Please write out exactly the lines of the data below from the line holding "- n=20: y0 and" through the line holding "Bits 0..31 each", and leave out the rest.

[Material supplied]

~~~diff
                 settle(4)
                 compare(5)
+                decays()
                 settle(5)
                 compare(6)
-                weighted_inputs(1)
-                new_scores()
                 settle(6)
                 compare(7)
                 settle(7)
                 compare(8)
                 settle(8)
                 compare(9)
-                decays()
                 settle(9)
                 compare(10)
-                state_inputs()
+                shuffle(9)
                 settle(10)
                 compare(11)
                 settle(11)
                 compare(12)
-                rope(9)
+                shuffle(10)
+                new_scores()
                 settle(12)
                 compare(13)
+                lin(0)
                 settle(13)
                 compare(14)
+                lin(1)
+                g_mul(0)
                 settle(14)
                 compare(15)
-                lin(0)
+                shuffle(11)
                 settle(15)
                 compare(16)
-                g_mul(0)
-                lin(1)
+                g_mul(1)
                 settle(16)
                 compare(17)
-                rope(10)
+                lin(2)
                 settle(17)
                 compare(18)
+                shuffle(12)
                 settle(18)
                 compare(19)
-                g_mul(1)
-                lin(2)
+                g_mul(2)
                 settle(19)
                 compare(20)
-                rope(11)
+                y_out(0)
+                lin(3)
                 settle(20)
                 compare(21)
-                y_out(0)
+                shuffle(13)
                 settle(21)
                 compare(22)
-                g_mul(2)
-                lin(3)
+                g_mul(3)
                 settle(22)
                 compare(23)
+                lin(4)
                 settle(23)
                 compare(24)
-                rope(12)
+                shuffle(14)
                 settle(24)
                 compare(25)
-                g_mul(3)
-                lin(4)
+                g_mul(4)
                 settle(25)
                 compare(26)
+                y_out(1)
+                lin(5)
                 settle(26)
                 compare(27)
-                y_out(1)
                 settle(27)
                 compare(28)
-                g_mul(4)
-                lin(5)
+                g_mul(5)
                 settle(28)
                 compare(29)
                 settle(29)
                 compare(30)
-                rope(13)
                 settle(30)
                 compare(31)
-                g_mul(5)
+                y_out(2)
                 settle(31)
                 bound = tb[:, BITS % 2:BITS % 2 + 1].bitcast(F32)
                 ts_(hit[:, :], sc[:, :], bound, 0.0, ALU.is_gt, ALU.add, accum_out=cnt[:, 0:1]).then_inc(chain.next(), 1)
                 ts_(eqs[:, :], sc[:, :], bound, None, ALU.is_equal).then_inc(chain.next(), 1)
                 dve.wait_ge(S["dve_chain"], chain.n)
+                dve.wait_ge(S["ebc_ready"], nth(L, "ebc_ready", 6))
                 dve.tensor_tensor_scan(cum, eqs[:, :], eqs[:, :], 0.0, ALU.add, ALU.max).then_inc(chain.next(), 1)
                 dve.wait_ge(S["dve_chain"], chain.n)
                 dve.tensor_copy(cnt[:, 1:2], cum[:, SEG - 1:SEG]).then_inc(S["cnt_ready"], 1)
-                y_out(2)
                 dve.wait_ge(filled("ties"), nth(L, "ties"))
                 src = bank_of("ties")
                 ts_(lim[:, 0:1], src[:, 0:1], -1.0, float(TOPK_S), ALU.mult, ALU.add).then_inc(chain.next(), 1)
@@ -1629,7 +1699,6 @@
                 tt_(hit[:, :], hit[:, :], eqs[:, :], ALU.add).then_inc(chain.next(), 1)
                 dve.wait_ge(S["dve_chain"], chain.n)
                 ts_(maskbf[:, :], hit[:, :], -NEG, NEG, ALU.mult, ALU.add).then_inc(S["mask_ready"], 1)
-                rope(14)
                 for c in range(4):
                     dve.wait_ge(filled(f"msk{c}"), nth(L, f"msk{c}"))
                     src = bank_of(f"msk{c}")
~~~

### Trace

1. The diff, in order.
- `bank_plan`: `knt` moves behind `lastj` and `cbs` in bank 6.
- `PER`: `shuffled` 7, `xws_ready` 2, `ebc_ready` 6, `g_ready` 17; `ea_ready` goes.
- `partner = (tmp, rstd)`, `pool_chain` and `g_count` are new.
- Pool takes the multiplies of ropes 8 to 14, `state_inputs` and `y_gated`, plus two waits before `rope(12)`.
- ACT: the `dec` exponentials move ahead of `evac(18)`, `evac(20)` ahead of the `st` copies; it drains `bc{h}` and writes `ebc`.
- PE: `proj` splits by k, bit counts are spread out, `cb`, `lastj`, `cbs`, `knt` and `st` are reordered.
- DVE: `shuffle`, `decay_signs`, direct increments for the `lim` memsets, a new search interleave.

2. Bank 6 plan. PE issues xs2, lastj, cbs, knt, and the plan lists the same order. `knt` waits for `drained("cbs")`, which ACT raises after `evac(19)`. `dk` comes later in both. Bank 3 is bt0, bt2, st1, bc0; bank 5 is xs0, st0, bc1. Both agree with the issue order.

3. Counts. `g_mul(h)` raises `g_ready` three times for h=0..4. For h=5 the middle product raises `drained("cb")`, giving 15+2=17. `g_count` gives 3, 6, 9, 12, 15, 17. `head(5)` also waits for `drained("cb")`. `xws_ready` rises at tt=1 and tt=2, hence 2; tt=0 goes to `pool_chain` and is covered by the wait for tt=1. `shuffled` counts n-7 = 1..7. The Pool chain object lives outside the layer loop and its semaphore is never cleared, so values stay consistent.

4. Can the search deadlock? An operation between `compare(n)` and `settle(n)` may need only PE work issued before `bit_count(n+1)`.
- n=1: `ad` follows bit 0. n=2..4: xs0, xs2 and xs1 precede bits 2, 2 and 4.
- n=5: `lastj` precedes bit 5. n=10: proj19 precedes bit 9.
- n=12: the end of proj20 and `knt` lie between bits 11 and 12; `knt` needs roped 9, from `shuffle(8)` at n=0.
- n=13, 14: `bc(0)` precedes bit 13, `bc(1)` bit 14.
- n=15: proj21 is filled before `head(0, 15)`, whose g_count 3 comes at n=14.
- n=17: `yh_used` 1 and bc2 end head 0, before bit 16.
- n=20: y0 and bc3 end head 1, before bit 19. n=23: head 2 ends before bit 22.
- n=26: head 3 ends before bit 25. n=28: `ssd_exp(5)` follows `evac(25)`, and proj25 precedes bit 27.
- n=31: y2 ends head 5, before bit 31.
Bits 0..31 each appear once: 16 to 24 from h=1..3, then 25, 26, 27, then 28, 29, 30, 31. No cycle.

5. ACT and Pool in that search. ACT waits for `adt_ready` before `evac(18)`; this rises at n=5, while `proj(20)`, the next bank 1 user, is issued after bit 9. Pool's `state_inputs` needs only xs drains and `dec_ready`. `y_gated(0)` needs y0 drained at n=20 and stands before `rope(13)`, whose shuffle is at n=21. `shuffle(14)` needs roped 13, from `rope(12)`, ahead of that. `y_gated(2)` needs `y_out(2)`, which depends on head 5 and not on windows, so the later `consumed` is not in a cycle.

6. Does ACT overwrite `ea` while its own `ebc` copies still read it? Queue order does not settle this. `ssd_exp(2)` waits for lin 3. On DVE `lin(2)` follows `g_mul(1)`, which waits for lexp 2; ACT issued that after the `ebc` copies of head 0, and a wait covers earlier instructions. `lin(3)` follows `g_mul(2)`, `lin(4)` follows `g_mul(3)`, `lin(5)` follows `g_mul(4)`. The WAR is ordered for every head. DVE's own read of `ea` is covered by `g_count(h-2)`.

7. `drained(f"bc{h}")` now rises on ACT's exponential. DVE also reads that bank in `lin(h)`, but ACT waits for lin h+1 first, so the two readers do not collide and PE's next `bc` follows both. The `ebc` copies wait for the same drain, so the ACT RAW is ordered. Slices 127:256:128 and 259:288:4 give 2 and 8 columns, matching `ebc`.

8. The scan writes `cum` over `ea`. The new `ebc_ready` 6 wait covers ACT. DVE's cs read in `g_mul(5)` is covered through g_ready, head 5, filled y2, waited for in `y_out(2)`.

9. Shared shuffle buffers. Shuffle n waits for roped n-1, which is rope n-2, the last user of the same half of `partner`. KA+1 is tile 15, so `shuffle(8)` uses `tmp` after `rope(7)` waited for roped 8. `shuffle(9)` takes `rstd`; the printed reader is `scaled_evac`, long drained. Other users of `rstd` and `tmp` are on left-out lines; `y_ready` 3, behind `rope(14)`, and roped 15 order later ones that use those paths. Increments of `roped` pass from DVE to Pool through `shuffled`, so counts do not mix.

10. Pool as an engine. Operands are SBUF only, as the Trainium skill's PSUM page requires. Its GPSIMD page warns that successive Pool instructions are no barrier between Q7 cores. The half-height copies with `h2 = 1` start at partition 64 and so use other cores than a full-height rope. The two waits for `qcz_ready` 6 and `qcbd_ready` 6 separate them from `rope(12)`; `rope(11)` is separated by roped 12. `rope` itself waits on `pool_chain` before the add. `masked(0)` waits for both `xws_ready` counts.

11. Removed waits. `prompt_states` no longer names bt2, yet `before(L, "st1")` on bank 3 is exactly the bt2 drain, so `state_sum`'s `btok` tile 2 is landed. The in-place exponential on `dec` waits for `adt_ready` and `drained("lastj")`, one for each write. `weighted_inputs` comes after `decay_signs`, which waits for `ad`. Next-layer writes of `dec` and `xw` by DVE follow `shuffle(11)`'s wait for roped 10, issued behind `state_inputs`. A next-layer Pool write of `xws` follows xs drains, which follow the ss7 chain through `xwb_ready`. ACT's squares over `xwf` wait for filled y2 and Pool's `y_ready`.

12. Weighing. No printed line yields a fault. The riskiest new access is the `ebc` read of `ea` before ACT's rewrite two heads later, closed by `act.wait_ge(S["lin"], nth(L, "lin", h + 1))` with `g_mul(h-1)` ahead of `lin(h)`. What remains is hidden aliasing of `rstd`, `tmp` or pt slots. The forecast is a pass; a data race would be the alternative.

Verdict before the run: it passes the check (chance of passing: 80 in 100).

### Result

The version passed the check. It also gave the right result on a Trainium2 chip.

[/Material supplied]
[Material supplied]

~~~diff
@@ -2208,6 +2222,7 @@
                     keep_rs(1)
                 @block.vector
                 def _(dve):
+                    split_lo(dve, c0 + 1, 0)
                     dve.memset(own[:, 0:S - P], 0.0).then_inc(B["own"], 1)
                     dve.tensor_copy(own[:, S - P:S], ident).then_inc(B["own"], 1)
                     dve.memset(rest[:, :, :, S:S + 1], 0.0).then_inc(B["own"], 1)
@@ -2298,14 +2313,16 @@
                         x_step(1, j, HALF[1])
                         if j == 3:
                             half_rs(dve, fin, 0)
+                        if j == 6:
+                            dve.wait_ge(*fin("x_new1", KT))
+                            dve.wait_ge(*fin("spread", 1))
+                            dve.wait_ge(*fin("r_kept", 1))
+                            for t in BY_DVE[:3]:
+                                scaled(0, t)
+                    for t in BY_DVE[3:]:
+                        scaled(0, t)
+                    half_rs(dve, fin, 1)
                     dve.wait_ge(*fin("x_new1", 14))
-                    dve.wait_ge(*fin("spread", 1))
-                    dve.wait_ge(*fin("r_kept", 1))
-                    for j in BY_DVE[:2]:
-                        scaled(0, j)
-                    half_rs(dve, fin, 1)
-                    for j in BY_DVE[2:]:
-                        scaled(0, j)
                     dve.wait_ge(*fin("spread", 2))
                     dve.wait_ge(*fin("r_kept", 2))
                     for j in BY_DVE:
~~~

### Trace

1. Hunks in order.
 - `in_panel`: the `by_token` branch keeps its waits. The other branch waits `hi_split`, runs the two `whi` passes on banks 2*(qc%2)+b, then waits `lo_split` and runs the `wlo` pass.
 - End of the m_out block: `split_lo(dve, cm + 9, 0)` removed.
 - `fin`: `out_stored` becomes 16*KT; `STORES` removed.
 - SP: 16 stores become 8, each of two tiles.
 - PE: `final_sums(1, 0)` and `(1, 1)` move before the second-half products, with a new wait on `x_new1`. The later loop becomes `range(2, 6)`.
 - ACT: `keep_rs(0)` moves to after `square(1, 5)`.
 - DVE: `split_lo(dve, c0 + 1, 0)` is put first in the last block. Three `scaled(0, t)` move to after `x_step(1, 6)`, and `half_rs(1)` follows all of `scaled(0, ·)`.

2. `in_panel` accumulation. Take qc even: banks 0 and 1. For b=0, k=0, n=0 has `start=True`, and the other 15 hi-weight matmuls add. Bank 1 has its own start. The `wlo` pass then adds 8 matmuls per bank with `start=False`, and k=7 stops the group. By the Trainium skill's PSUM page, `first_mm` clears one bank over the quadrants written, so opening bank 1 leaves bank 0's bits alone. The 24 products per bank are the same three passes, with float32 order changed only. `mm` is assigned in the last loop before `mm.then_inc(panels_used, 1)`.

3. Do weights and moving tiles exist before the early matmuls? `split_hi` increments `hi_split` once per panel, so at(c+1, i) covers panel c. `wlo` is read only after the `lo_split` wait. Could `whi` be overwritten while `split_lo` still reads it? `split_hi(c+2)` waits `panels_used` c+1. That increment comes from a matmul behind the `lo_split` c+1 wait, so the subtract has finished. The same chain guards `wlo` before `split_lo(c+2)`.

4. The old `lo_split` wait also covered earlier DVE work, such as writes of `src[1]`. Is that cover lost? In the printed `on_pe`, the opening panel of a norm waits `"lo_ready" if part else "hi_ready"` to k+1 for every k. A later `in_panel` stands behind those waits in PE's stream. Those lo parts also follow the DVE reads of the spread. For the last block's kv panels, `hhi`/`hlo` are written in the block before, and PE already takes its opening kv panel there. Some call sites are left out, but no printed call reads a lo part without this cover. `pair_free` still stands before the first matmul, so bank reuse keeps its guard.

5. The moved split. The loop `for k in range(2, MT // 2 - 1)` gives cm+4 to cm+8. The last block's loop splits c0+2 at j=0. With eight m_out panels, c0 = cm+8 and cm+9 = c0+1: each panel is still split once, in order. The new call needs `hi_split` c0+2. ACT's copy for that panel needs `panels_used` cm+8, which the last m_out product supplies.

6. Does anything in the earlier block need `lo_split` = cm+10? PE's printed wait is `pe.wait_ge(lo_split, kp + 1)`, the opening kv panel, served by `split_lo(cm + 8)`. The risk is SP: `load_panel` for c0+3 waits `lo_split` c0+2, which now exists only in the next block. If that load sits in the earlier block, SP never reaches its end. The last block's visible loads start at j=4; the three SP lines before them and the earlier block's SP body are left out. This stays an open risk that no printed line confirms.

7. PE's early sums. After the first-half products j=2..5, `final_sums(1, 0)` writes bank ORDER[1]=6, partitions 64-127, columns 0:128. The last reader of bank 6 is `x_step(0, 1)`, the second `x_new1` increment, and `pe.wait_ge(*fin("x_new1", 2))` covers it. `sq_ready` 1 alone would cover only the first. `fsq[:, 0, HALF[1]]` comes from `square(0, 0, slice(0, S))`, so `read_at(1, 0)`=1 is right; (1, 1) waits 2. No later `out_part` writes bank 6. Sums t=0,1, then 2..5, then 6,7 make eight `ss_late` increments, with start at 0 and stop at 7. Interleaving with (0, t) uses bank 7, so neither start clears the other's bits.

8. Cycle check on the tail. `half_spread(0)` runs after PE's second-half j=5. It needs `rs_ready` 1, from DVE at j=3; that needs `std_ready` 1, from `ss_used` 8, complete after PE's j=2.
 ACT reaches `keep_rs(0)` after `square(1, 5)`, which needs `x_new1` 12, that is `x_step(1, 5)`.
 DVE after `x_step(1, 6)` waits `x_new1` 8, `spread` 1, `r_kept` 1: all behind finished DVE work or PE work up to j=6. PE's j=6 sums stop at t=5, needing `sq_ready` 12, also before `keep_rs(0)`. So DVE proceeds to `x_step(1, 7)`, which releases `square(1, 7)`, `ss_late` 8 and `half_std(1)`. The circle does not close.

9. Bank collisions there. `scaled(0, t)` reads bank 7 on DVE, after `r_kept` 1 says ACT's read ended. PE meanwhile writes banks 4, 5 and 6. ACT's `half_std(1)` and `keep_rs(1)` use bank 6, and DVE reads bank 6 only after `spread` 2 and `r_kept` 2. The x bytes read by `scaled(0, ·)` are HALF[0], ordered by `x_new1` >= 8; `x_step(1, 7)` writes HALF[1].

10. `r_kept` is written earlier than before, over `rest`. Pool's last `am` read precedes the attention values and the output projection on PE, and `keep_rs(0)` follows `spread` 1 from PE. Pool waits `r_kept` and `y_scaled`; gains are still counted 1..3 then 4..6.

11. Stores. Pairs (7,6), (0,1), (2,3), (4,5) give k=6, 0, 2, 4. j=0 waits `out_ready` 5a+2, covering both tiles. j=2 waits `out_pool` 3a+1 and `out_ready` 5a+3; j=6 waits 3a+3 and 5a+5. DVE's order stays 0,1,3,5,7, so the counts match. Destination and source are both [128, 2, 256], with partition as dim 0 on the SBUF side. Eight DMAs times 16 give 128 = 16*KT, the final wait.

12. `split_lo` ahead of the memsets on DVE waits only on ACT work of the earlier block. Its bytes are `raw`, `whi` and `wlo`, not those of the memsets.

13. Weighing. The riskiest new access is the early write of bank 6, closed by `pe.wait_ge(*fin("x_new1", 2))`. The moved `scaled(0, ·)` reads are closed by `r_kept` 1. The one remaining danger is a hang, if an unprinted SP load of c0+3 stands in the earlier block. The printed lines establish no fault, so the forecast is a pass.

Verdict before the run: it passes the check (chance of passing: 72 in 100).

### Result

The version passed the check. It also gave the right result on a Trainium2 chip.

[/Material supplied]

Response to the exercise:
- n=20: y0 and bc3 end head 1, before bit 19. n=23: head 2 ends before bit 22.
- n=26: head 3 ends before bit 25. n=28: `ssd_exp(5)` follows `evac(25)`, and proj25 precedes bit 27.
- n=31: y2 ends head 5, before bit 31.
Bits 0..31 each appear once: 16 to 24 from h=1..3, then 25, 26, 27, then 28, 29, 30, 31. No cycle.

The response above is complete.